_Given information_
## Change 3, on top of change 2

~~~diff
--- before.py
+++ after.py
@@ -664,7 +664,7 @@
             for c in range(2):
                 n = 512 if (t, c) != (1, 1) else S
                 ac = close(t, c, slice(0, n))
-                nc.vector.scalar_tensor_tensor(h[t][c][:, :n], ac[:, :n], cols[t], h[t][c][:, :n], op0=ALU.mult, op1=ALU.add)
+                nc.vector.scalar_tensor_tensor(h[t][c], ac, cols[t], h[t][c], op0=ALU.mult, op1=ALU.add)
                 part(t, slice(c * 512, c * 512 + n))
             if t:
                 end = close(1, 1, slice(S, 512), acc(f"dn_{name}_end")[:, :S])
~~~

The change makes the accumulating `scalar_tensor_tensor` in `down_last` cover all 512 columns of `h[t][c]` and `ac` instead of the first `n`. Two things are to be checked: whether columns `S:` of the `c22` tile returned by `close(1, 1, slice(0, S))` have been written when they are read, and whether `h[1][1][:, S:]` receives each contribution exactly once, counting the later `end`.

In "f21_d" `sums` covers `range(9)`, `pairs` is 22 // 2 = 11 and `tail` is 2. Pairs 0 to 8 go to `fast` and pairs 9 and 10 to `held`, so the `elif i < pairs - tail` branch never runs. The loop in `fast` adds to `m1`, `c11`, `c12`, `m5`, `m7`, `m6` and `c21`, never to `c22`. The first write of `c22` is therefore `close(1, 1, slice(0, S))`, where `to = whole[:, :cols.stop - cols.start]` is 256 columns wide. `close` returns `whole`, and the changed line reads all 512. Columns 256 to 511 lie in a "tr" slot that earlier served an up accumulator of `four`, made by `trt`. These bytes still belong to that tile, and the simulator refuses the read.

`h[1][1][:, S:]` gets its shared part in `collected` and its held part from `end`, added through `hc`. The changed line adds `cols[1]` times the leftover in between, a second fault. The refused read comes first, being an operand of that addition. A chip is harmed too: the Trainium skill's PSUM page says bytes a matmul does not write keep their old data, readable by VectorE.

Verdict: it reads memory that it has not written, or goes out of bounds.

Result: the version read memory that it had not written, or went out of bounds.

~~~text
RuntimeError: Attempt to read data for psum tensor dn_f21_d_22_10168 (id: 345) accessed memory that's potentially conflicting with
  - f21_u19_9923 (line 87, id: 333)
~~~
==
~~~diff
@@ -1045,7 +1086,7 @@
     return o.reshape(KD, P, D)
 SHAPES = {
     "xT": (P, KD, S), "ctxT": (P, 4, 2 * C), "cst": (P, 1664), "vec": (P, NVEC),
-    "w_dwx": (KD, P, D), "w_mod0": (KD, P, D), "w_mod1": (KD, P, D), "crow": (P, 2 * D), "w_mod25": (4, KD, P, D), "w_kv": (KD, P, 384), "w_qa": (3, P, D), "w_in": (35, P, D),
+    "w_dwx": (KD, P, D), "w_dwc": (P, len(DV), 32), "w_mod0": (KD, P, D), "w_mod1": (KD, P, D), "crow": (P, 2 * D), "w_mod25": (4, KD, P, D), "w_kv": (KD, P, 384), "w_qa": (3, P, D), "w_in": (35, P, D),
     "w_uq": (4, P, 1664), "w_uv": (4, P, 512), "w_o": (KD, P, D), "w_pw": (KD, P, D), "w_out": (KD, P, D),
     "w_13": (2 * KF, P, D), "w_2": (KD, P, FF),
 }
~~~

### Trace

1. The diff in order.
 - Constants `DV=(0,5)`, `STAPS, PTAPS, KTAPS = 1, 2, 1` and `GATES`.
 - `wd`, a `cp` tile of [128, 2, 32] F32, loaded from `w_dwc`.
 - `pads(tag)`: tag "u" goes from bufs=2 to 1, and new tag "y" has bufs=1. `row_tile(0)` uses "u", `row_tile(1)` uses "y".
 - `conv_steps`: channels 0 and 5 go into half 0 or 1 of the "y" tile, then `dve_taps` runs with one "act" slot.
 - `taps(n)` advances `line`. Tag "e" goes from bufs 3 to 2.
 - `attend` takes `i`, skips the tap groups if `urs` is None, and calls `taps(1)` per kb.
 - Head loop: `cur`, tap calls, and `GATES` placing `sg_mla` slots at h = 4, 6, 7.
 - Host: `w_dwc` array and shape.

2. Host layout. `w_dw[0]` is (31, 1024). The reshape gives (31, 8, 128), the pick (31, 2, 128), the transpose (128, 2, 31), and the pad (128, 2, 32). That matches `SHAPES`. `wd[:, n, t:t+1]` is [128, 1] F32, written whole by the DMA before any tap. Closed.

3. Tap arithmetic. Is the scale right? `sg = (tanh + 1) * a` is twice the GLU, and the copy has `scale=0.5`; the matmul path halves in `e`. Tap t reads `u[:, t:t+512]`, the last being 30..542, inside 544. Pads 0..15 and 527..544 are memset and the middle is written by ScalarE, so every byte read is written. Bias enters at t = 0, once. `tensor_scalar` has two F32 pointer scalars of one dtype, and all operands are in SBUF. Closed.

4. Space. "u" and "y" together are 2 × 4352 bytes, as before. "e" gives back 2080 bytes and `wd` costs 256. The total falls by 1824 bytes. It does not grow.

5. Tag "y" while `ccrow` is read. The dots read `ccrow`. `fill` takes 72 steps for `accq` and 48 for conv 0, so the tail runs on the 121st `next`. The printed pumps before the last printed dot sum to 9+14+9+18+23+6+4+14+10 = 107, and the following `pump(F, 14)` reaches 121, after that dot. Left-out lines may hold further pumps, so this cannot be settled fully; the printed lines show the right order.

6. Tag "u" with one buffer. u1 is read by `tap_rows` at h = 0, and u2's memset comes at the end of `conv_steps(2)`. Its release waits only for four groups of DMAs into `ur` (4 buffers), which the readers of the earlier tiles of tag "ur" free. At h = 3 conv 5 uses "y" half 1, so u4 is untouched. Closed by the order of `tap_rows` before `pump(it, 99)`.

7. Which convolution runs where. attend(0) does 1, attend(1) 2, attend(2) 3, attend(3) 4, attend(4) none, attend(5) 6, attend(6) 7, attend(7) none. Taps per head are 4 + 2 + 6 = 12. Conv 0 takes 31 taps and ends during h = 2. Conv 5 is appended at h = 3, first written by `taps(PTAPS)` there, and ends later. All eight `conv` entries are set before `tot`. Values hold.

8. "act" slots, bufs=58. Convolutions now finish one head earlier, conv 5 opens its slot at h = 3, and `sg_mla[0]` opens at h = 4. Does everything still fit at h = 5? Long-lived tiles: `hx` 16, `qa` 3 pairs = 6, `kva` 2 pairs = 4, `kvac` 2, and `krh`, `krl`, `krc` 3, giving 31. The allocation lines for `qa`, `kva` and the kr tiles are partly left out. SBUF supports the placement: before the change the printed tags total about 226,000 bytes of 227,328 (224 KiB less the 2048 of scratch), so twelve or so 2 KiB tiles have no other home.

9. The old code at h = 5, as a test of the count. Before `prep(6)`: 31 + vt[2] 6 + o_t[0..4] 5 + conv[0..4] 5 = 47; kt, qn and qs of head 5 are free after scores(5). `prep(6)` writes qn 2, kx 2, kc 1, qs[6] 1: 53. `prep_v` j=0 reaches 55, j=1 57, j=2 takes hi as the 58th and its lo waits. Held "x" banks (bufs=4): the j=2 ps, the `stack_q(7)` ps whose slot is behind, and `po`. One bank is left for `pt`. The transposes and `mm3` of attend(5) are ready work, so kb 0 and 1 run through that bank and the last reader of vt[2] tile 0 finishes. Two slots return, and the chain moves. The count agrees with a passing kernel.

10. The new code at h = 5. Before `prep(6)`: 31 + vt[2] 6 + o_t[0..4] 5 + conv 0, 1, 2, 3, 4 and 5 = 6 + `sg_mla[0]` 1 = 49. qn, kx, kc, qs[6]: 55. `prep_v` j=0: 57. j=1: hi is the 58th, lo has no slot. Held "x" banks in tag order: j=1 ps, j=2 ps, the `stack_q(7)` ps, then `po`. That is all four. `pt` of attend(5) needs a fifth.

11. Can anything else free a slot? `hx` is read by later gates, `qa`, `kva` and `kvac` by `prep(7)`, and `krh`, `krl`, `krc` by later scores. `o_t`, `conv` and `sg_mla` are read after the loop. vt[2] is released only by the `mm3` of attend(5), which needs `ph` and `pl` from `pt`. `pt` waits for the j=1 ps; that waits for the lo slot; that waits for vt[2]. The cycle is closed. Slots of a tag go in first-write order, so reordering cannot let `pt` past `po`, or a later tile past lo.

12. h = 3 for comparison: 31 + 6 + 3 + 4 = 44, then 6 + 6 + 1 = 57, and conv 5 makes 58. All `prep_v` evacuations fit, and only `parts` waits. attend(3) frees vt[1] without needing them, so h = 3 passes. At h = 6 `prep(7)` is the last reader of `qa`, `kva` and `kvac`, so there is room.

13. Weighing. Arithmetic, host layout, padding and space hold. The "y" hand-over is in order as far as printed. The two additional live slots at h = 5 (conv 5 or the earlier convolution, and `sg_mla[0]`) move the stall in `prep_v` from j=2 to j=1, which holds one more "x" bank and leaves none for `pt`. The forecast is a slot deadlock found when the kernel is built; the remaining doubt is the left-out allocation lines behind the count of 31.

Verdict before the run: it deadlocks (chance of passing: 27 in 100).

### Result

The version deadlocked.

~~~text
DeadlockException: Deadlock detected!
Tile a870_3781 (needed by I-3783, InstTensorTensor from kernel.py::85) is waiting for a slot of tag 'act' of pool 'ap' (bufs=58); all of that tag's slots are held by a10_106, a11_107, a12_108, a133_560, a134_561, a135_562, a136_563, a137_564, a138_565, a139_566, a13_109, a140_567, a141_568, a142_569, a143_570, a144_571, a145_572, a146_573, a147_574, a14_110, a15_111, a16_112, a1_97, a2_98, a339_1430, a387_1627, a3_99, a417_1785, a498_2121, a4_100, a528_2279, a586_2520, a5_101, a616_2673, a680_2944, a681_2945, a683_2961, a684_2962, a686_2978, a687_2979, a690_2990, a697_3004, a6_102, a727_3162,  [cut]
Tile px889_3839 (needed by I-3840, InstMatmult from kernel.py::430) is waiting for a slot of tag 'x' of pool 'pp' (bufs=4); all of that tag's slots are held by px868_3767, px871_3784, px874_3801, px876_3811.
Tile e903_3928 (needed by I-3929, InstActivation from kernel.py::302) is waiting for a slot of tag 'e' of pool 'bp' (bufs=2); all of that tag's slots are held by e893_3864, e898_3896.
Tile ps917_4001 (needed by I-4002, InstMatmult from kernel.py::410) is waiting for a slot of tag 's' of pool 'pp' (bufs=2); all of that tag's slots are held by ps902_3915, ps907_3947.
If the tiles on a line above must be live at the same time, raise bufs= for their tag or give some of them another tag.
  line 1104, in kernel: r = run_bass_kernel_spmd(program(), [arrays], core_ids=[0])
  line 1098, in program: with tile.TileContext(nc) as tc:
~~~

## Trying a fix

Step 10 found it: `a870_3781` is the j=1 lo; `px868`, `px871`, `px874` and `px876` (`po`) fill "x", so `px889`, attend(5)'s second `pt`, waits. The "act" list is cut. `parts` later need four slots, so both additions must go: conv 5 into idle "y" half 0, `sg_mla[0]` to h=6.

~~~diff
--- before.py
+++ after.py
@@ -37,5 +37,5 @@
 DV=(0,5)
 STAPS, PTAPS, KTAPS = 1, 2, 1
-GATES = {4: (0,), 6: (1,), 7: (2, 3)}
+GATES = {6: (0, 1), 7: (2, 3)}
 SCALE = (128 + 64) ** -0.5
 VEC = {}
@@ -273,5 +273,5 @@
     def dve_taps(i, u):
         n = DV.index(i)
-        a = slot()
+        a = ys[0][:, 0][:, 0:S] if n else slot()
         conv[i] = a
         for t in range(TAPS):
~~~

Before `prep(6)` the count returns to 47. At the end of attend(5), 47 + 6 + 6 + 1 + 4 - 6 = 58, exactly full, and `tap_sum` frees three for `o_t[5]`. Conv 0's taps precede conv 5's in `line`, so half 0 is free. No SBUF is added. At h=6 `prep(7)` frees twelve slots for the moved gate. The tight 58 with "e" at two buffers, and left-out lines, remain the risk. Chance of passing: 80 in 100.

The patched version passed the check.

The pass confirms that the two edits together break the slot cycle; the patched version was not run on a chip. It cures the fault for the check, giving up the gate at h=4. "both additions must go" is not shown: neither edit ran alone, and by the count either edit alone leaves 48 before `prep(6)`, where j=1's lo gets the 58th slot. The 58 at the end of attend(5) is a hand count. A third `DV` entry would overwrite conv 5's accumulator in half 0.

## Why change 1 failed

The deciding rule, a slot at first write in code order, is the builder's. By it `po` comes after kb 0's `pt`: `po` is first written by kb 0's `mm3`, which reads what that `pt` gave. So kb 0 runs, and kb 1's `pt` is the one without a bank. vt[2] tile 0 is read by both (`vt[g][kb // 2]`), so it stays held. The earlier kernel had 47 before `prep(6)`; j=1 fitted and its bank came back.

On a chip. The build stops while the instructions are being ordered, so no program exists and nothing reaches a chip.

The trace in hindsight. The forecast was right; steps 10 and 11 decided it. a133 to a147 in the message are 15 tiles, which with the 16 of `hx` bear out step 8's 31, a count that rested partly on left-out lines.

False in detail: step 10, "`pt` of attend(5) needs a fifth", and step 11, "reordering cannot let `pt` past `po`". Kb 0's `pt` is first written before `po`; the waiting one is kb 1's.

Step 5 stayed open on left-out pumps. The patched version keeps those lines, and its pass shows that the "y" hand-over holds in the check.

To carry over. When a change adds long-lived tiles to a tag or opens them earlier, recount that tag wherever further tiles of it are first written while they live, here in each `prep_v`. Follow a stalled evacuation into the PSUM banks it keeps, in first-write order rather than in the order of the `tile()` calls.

_Try it_
Could you reproduce, exactly, every line above from the line with "13. Weighing. Arithmetic, host" to the line with "Tile a870_3781 (needed", and no other line? Both ends count.

_Response_
13. Weighing. Arithmetic, host layout, padding and space hold. The "y" hand-over is in order as far as printed. The two additional live slots at h = 5 (conv 5 or the earlier convolution, and `sg_mla[0]`) move the stall in `prep_v` from j=2 to j=1, which holds one more "x" bank and leaves none for `pt`. The forecast is a slot deadlock found when the kernel is built; the remaining doubt is the left-out allocation lines behind the count of 31.

Verdict before the run: it deadlocks (chance of passing: 27 in 100).

### Result

The version deadlocked.

~~~text
DeadlockException: Deadlock detected!
Tile a870_3781 (needed by I-3783, InstTensorTensor from kernel.py::85) is waiting for a slot of tag 'act' of pool 'ap' (bufs=58); all of that tag's slots are held by a10_106, a11_107, a12_108, a133_560, a134_561, a135_562, a136_563, a137_564, a138_565, a139_566, a13_109, a140_567, a141_568, a142_569, a143_570, a144_571, a145_572, a146_573, a147_574, a14_110, a15_111, a16_112, a1_97, a2_98, a339_1430, a387_1627, a3_99, a417_1785, a498_2121, a4_100, a528_2279, a586_2520, a5_101, a616_2673, a680_2944, a681_2945, a683_2961, a684_2962, a686_2978, a687_2979, a690_2990, a697_3004, a6_102, a727_3162,  [cut]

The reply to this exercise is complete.